Exercise requirements: The response must be made up of the lines in the entries below that contain "ubuf".

Information:
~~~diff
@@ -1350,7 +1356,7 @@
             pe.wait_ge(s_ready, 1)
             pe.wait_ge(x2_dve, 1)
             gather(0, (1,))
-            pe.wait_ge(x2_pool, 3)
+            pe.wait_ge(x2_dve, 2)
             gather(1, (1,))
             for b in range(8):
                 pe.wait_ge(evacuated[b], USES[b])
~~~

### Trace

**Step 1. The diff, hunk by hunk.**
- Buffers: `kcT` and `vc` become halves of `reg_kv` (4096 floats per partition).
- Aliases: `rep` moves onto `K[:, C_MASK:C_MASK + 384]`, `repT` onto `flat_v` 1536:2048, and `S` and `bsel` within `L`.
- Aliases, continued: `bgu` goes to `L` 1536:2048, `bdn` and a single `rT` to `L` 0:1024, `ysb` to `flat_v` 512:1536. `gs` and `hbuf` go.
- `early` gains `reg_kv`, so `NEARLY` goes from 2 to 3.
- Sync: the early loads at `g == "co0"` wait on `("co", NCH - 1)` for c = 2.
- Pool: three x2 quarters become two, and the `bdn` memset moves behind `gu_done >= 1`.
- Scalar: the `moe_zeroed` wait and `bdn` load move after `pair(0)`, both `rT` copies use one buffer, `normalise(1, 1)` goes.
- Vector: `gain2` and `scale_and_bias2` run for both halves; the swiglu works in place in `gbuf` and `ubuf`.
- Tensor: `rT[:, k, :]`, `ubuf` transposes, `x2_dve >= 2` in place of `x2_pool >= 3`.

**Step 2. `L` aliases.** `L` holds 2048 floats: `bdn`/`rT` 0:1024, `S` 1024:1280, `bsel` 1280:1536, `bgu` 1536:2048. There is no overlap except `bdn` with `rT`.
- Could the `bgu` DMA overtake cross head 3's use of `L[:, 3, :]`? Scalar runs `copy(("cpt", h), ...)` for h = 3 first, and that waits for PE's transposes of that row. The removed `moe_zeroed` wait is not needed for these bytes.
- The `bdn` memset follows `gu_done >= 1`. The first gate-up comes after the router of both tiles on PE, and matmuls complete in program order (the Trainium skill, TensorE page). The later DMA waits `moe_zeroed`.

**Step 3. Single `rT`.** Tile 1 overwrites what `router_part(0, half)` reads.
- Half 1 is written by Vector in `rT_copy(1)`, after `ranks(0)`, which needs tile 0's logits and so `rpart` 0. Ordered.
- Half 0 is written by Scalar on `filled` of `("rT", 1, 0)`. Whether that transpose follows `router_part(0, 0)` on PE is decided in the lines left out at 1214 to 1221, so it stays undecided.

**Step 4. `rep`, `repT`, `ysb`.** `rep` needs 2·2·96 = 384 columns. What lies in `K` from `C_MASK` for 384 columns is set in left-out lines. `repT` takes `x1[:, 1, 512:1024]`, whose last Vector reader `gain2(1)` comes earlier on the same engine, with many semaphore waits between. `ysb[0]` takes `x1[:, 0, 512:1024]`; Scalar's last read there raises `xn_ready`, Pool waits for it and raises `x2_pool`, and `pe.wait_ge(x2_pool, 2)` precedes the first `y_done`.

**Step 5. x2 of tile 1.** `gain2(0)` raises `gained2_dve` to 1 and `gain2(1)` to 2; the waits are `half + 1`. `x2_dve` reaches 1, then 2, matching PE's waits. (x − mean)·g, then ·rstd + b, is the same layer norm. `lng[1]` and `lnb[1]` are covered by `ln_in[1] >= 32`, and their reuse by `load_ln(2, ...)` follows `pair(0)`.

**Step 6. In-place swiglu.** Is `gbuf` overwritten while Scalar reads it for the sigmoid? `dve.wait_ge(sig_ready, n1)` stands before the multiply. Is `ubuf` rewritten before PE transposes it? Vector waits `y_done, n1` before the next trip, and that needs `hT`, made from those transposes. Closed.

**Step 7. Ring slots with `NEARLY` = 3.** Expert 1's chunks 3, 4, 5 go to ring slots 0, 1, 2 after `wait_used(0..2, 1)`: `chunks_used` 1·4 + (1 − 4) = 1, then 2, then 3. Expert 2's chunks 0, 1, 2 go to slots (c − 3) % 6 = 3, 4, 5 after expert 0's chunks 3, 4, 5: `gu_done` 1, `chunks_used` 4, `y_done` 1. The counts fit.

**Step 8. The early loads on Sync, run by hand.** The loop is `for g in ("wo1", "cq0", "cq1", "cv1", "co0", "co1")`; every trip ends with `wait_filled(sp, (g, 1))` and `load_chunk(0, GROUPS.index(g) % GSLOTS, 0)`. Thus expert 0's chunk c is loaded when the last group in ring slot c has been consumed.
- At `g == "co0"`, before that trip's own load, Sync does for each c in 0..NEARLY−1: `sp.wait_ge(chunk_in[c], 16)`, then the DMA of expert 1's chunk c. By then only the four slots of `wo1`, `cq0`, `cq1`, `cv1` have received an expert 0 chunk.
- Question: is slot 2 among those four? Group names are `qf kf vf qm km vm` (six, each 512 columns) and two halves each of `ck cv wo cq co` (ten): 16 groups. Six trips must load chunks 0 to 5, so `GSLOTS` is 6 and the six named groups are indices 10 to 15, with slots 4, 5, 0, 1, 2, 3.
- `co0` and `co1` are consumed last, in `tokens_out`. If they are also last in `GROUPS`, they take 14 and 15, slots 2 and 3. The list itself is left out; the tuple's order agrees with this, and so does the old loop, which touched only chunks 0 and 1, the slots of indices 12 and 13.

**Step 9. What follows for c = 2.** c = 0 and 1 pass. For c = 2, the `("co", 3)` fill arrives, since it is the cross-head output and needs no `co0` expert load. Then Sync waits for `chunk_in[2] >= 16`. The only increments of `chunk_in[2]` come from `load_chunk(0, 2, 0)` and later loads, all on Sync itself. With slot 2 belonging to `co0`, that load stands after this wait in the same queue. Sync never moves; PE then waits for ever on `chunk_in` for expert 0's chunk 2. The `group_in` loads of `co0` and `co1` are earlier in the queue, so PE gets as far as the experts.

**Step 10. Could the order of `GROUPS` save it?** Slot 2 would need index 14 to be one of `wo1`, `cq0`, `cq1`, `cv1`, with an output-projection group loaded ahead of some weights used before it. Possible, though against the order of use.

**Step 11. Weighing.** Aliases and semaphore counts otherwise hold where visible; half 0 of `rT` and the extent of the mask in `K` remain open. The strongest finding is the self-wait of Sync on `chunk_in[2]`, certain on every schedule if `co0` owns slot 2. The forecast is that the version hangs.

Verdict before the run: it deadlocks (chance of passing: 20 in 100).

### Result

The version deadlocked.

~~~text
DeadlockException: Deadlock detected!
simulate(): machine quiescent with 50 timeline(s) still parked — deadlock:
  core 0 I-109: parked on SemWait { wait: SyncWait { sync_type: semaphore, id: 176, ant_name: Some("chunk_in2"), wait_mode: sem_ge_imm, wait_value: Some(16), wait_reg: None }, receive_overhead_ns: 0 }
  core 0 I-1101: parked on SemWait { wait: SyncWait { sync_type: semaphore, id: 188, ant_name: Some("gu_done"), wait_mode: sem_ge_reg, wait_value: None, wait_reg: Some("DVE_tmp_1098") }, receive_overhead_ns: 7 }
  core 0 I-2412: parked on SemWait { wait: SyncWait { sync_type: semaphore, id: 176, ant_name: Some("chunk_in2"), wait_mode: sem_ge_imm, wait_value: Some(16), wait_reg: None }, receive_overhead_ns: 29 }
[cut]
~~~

* * *

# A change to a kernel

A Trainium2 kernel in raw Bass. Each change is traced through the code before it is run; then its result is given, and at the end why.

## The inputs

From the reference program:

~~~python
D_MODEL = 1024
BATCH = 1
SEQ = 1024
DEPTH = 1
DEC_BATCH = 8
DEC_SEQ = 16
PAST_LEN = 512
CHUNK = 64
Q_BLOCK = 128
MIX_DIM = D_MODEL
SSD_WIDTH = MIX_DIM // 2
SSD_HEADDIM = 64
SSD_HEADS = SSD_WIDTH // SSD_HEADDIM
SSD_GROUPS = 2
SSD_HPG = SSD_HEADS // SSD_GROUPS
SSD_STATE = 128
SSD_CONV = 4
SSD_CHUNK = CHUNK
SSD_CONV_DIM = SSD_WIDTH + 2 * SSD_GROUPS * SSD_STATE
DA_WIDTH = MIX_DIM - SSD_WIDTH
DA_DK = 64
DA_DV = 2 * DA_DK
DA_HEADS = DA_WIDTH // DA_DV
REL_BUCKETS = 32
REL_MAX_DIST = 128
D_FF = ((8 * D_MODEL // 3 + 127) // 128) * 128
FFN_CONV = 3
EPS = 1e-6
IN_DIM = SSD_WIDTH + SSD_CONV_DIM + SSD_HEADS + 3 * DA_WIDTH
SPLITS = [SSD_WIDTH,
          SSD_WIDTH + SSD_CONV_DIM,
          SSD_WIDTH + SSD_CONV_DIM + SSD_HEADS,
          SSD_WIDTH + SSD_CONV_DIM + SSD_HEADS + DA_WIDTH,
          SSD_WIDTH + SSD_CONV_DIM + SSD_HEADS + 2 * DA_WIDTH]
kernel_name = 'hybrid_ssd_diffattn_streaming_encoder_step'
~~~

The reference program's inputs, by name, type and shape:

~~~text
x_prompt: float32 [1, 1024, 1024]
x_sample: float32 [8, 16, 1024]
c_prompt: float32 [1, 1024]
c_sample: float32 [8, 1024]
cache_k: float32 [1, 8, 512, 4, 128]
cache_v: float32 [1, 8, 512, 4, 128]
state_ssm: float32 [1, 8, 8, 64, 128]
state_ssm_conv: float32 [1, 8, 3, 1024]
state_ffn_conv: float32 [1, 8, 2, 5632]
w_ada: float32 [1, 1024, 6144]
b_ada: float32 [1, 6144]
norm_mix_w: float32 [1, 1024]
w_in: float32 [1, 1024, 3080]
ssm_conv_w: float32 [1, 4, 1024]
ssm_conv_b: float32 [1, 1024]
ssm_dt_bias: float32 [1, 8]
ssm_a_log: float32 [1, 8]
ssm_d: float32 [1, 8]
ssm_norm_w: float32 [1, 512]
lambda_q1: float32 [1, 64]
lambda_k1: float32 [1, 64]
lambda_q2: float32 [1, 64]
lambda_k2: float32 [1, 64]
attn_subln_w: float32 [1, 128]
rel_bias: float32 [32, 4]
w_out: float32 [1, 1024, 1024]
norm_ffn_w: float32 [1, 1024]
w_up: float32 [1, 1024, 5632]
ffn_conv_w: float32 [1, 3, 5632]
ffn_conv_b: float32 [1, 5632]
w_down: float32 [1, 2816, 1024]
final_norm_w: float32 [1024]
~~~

Response below:
- Vector: `gain2` and `scale_and_bias2` run for both halves; the swiglu works in place in `gbuf` and `ubuf`.
- Tensor: `rT[:, k, :]`, `ubuf` transposes, `x2_dve >= 2` in place of `x2_pool >= 3`.
**Step 6. In-place swiglu.** Is `gbuf` overwritten while Scalar reads it for the sigmoid? `dve.wait_ge(sig_ready, n1)` stands before the multiply. Is `ubuf` rewritten before PE transposes it? Vector waits `y_done, n1` before the next trip, and that needs `hT`, made from those transposes. Closed.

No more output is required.